[Material to process]:

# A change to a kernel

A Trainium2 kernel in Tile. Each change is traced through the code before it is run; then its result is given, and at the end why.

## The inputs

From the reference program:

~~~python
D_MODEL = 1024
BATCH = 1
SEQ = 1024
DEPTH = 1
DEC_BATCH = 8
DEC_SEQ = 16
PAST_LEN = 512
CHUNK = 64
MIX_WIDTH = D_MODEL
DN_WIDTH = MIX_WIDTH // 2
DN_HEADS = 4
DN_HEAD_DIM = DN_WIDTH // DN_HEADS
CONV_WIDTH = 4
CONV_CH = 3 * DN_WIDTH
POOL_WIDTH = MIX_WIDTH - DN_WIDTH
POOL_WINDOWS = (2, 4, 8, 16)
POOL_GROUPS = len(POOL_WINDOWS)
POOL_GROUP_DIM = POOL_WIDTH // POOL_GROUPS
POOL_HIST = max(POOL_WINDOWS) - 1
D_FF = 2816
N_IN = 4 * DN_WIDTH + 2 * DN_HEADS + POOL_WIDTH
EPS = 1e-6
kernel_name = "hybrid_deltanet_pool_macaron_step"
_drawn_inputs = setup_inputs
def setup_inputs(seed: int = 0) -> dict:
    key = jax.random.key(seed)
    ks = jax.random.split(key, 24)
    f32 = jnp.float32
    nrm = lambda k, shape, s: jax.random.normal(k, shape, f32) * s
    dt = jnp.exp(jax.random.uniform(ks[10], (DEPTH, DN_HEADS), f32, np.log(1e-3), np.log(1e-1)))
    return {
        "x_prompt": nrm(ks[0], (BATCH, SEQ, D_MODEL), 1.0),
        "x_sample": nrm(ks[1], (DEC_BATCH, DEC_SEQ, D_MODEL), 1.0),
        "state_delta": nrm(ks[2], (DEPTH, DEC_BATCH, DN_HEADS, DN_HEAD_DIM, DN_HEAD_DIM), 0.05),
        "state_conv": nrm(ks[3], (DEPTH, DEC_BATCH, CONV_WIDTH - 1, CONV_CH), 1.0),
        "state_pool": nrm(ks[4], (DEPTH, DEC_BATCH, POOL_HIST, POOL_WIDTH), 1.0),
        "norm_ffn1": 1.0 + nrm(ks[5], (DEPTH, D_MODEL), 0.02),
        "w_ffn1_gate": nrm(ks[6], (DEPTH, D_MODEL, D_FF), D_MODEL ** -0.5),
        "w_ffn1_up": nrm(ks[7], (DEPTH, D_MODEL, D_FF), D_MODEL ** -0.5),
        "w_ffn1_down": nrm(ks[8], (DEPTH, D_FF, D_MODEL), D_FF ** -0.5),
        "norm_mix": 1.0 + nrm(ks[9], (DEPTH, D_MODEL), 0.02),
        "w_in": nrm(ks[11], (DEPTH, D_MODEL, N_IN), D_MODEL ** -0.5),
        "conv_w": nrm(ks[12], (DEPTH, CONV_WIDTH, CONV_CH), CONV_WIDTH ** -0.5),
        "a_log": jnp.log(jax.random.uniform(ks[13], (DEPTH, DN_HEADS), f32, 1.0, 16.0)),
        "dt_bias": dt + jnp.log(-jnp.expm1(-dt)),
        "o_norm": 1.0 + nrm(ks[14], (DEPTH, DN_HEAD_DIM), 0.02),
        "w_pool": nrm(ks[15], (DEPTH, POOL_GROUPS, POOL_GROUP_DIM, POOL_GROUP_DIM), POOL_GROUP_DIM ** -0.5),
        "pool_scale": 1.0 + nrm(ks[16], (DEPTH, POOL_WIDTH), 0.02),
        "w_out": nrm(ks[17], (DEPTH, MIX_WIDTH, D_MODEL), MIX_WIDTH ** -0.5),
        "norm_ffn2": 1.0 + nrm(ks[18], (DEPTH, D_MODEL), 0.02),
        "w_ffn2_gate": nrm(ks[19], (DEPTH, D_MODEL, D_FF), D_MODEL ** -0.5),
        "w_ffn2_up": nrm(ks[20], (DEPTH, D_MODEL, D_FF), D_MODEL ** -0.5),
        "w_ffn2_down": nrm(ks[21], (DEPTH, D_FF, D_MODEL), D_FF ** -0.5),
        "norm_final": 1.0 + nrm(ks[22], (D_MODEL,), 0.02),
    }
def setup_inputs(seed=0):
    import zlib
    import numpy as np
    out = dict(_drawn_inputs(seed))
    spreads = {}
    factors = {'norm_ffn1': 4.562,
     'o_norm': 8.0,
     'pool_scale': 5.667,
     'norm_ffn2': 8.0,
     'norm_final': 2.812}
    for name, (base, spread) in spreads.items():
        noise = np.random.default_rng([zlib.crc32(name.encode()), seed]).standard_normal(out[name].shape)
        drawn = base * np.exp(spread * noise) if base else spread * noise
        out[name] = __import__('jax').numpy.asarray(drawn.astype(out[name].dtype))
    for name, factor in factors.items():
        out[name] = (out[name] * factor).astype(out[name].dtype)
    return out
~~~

[Problem details]: The response must consist solely of the lines from the first line of the entries through the line containing "MIX_WIDTH = D_MODEL", repeated exactly.

[Exercise response]:
# A change to a kernel

A Trainium2 kernel in Tile. Each change is traced through the code before it is run; then its result is given, and at the end why.

## The inputs

From the reference program:

~~~python
D_MODEL = 1024
BATCH = 1
SEQ = 1024
DEPTH = 1
DEC_BATCH = 8
DEC_SEQ = 16
PAST_LEN = 512
CHUNK = 64
MIX_WIDTH = D_MODEL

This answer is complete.